TASK OBJECTIVE:
Where a line of the data holds the word "else", copy that line.

DATA FOR THIS TASK:
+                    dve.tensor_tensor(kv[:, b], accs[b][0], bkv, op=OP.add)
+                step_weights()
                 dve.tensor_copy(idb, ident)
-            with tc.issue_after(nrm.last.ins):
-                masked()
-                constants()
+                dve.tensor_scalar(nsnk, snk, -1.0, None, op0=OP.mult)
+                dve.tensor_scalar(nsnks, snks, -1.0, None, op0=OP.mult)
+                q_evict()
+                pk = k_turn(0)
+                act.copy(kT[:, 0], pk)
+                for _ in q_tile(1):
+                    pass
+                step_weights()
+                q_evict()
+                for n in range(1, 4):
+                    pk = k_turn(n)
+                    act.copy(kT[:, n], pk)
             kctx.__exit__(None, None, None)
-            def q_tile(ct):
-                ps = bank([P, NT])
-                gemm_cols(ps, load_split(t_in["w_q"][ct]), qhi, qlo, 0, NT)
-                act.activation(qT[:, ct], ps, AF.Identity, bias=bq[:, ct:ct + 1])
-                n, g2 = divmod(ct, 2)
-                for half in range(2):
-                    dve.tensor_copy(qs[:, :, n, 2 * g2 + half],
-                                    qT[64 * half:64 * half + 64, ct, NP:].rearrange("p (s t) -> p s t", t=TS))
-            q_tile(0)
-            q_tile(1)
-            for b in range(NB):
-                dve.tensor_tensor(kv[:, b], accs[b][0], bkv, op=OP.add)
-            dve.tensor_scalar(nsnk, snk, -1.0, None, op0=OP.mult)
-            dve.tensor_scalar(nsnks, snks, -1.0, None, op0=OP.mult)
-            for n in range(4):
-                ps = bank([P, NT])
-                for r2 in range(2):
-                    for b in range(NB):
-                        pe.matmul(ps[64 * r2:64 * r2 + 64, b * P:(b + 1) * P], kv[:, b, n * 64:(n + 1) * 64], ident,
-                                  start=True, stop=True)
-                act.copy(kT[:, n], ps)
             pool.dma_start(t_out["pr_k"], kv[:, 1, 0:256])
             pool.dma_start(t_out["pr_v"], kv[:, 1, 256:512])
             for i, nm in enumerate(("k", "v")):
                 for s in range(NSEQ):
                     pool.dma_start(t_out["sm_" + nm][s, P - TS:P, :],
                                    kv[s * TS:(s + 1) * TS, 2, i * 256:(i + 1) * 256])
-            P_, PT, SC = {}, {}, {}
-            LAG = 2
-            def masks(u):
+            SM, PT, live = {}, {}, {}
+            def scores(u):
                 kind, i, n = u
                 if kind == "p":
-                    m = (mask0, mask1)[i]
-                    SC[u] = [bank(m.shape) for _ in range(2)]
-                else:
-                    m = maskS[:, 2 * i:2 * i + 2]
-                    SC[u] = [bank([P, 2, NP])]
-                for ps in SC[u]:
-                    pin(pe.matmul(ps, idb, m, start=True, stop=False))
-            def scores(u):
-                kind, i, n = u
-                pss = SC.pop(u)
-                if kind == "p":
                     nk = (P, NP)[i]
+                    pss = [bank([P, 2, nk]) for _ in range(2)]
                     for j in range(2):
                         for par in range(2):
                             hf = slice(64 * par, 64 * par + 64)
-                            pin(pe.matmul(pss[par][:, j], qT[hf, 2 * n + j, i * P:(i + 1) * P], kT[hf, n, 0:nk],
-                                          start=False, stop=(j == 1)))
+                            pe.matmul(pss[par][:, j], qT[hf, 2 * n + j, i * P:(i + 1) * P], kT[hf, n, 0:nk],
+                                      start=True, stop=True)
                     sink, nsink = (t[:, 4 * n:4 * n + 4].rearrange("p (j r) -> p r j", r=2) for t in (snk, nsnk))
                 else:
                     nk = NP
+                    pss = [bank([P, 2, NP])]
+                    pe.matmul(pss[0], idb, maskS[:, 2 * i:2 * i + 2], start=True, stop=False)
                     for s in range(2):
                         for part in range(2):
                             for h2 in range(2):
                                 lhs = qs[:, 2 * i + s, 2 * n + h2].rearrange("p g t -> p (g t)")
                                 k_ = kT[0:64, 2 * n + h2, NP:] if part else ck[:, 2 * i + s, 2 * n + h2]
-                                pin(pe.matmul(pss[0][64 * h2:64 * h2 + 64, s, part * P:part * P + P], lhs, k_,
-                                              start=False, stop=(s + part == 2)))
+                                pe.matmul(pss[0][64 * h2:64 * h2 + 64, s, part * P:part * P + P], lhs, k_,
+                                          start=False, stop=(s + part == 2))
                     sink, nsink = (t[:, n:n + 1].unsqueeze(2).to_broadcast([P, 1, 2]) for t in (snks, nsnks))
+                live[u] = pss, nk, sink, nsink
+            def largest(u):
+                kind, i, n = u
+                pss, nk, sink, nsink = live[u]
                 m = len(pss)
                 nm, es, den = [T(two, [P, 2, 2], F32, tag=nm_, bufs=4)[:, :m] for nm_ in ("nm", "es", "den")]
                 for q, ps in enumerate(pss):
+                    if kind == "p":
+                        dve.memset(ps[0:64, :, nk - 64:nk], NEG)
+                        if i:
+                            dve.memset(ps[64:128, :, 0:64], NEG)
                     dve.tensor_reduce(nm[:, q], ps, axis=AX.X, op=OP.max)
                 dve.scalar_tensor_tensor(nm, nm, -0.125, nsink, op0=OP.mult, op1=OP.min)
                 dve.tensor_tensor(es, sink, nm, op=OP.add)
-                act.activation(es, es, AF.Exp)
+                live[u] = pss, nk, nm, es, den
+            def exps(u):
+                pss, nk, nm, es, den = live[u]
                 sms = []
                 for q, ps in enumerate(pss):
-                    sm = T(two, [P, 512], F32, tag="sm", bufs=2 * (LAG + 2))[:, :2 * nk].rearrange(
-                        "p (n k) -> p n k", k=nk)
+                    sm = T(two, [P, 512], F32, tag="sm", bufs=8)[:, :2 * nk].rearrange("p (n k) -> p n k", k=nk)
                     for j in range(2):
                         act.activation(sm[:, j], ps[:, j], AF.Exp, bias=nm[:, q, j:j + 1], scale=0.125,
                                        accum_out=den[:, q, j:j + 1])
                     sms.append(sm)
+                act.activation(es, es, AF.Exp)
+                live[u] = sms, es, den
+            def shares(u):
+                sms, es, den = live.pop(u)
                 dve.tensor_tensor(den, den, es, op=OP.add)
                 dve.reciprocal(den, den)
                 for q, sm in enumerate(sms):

RESPONSE TO THE TASK:
-                else:
                 else:
                                 k_ = kT[0:64, 2 * n + h2, NP:] if part else ck[:, 2 * i + s, 2 * n + h2]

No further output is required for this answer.